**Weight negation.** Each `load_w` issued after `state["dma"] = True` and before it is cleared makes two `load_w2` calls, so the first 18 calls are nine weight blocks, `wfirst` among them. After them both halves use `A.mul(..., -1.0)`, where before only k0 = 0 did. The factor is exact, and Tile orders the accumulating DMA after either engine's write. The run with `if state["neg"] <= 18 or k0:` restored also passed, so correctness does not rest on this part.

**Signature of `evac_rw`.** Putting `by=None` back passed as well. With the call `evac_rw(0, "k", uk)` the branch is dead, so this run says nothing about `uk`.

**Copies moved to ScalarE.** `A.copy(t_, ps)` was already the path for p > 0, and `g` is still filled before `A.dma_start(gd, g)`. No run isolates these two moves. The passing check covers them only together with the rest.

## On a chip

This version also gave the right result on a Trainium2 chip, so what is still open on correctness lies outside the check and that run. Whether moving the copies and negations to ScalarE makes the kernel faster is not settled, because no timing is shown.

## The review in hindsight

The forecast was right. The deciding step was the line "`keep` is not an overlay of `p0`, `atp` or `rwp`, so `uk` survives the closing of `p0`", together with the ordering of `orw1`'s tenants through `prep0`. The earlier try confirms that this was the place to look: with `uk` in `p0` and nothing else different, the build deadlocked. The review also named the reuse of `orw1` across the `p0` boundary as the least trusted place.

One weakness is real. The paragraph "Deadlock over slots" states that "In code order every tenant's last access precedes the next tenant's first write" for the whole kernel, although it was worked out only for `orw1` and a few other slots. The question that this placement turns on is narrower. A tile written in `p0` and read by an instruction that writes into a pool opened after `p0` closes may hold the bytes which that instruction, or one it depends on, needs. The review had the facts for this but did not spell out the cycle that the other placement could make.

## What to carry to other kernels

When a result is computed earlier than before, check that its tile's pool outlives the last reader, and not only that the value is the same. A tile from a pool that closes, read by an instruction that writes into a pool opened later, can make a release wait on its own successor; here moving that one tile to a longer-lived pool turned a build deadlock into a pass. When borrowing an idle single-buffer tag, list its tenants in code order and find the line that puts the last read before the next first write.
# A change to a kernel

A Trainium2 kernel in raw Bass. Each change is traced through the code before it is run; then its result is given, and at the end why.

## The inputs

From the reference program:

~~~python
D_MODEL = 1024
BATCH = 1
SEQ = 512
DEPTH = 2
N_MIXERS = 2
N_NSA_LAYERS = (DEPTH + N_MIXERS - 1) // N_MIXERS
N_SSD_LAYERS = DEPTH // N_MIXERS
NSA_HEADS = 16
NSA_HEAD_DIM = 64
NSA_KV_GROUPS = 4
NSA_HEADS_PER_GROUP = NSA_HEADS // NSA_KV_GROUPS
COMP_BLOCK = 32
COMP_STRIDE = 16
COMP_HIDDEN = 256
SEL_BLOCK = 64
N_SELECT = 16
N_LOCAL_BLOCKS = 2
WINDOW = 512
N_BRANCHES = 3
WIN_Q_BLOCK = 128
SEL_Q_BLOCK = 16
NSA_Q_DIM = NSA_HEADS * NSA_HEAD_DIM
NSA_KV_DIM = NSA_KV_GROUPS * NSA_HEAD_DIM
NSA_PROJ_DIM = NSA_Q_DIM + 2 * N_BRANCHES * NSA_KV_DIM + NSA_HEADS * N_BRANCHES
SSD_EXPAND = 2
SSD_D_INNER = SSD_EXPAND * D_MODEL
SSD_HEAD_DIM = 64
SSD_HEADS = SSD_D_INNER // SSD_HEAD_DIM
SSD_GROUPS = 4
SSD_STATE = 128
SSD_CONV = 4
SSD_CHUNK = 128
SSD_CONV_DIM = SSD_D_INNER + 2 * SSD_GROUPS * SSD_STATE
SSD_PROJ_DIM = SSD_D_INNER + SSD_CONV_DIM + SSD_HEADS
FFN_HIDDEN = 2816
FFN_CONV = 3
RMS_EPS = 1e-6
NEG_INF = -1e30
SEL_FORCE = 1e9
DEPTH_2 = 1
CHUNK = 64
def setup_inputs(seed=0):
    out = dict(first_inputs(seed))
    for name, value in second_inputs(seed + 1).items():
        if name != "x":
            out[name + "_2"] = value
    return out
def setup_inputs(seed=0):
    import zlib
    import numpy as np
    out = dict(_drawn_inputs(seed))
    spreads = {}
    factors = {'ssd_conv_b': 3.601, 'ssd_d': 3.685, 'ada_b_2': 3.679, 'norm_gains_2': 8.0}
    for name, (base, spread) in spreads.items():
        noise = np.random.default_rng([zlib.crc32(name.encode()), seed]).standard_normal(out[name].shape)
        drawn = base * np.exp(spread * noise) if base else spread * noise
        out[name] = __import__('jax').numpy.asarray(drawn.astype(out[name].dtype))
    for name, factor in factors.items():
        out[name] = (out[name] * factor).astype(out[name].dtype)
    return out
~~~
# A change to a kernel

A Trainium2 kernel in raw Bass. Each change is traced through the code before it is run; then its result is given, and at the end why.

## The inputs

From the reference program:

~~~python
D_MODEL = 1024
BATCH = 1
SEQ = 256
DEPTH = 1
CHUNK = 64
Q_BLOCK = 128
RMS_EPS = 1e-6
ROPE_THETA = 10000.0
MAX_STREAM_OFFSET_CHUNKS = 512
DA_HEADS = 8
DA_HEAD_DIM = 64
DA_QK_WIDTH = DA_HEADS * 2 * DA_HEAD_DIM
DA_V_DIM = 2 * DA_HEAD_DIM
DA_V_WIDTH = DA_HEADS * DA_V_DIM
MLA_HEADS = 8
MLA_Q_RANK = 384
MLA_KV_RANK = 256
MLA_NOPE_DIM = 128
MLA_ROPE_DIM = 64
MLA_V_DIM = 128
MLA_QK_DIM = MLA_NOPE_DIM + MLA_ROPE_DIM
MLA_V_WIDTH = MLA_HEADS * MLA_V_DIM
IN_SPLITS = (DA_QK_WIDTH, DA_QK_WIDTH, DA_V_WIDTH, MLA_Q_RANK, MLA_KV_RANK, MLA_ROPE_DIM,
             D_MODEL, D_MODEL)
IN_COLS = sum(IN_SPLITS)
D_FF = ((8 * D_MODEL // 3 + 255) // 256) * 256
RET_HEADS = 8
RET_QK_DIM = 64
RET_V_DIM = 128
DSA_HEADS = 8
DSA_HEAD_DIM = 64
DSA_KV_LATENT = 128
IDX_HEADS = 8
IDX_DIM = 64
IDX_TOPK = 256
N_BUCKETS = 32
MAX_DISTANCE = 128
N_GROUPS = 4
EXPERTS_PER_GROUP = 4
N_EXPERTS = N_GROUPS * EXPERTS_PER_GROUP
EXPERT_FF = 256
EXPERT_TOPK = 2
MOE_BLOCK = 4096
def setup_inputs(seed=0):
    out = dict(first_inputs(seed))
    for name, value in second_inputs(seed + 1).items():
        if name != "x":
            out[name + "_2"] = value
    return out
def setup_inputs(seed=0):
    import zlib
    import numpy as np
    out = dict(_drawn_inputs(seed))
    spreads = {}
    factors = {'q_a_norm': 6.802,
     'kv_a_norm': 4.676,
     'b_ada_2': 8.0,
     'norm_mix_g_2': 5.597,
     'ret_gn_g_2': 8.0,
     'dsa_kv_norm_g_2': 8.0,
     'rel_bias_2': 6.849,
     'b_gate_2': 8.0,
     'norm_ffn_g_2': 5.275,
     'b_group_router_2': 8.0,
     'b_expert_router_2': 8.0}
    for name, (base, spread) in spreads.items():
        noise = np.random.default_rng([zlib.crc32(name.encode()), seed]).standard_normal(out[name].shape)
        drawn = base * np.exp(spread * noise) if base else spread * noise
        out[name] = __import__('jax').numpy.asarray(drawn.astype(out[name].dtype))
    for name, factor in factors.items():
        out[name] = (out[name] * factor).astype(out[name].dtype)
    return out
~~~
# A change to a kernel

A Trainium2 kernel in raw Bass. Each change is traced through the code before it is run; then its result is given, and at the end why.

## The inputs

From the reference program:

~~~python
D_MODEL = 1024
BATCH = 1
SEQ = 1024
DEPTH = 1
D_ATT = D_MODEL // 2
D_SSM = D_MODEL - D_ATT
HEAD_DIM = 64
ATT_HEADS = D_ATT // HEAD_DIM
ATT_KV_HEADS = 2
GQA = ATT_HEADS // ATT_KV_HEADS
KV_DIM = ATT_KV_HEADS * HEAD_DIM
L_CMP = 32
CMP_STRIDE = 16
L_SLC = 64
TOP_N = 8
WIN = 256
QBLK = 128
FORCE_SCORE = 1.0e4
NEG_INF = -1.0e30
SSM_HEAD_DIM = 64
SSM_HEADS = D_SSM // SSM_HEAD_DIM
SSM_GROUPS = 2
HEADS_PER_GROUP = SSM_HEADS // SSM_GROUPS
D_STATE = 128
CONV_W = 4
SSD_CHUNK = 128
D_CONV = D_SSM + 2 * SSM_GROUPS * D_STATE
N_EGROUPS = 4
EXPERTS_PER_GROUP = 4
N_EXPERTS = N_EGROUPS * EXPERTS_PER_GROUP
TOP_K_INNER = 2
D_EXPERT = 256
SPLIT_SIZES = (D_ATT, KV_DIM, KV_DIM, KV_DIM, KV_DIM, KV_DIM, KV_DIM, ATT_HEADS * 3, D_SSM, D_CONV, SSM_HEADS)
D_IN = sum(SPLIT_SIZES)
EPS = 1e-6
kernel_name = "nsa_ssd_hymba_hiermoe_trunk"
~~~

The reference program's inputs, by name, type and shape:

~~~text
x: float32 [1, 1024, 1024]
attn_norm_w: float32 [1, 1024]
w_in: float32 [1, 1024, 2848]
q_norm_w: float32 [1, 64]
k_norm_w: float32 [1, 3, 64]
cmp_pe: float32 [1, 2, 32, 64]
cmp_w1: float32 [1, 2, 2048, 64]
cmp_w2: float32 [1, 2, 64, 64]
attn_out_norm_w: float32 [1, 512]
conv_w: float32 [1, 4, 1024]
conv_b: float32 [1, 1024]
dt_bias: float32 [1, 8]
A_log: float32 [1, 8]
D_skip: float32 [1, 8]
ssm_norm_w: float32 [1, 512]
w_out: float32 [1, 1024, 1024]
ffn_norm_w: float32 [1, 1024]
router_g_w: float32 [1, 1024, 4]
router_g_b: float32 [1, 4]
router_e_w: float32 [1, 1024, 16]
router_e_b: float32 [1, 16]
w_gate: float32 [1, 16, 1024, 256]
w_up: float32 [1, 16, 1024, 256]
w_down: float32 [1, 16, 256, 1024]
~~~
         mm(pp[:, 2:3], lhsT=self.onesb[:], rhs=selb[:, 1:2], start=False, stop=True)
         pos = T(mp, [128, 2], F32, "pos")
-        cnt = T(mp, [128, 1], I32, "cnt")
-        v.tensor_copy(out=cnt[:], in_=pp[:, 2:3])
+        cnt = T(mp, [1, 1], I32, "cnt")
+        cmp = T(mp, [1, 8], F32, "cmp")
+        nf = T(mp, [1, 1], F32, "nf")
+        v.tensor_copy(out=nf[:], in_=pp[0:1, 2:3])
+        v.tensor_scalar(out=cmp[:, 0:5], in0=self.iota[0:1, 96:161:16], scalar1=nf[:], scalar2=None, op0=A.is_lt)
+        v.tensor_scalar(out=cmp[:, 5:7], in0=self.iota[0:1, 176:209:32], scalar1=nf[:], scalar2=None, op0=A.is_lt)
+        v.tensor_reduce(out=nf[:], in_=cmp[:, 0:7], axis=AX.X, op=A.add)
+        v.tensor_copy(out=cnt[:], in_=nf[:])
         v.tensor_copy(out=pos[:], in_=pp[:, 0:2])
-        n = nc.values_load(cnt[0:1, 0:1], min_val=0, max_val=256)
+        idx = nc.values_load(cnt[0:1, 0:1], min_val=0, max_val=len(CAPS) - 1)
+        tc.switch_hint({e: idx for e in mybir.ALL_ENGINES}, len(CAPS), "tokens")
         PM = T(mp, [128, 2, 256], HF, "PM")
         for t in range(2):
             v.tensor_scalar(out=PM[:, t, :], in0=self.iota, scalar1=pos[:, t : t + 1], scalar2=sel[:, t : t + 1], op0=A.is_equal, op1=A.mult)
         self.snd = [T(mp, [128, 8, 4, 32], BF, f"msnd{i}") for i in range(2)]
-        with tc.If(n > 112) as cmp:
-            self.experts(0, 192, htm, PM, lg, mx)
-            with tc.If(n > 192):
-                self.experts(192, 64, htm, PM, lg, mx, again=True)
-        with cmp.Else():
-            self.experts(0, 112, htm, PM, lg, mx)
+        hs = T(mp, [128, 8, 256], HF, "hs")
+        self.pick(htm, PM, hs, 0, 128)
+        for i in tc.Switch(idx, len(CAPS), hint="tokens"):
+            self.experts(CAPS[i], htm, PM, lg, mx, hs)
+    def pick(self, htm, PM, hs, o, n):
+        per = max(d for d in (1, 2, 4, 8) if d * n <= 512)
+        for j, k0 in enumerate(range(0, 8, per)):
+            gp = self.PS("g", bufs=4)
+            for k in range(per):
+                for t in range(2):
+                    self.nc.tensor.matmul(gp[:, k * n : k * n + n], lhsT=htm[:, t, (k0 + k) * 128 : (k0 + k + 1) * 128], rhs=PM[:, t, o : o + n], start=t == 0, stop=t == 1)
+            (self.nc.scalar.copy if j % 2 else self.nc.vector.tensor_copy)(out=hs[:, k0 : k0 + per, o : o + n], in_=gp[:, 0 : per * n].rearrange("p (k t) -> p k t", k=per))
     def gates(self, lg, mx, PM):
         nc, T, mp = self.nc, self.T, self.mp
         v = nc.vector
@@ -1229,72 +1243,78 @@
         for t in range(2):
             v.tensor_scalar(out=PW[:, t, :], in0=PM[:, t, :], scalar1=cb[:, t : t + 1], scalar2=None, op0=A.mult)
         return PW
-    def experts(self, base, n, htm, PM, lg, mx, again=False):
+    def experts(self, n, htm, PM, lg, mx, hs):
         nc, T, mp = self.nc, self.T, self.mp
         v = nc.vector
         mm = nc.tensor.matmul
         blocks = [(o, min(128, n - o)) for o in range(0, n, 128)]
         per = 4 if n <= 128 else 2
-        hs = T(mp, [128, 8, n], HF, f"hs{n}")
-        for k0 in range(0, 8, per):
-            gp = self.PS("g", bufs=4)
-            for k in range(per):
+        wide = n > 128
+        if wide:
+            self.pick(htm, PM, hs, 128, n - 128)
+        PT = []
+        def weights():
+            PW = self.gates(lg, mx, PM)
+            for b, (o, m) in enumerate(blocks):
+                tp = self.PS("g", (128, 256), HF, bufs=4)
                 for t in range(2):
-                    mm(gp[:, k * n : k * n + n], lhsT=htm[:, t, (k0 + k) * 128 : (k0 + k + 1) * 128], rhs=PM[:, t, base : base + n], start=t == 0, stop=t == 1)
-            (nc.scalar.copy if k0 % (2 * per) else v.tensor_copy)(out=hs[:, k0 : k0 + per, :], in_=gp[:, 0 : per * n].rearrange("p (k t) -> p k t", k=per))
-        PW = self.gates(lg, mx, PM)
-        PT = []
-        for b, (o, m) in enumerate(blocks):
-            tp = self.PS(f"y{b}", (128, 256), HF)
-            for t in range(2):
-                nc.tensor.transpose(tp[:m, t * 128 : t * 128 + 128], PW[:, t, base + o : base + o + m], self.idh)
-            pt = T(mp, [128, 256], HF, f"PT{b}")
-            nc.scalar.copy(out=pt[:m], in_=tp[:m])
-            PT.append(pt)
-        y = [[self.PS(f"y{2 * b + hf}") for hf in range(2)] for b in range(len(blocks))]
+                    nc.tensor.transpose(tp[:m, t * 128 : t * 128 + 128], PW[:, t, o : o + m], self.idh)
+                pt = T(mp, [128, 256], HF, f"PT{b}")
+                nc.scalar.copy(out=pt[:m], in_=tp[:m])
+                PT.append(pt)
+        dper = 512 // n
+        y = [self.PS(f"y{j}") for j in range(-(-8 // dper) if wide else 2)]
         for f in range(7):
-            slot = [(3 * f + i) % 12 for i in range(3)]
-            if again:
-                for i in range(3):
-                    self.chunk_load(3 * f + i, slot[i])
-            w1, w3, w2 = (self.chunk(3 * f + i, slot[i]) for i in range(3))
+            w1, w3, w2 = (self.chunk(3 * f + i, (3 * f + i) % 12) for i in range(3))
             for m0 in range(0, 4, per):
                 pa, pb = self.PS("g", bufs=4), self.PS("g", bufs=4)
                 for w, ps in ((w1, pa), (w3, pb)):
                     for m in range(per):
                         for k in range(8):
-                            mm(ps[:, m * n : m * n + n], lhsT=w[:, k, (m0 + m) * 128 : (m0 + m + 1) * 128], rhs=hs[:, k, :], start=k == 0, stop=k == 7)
------------------------------
__YOUR TASK__: Where in the records above does the word "ScalarE" appear? Copy each line that holds it.

__SOLUTION TO THE EXERCISE__:
**Copies moved to ScalarE.** `A.copy(t_, ps)` was already the path for p > 0, and `g` is still filled before `A.dma_start(gd, g)`. No run isolates these two moves. The passing check covers them only together with the rest.
This version also gave the right result on a Trainium2 chip, so what is still open on correctness lies outside the check and that run. Whether moving the copies and negations to ScalarE makes the kernel faster is not settled, because no timing is shown.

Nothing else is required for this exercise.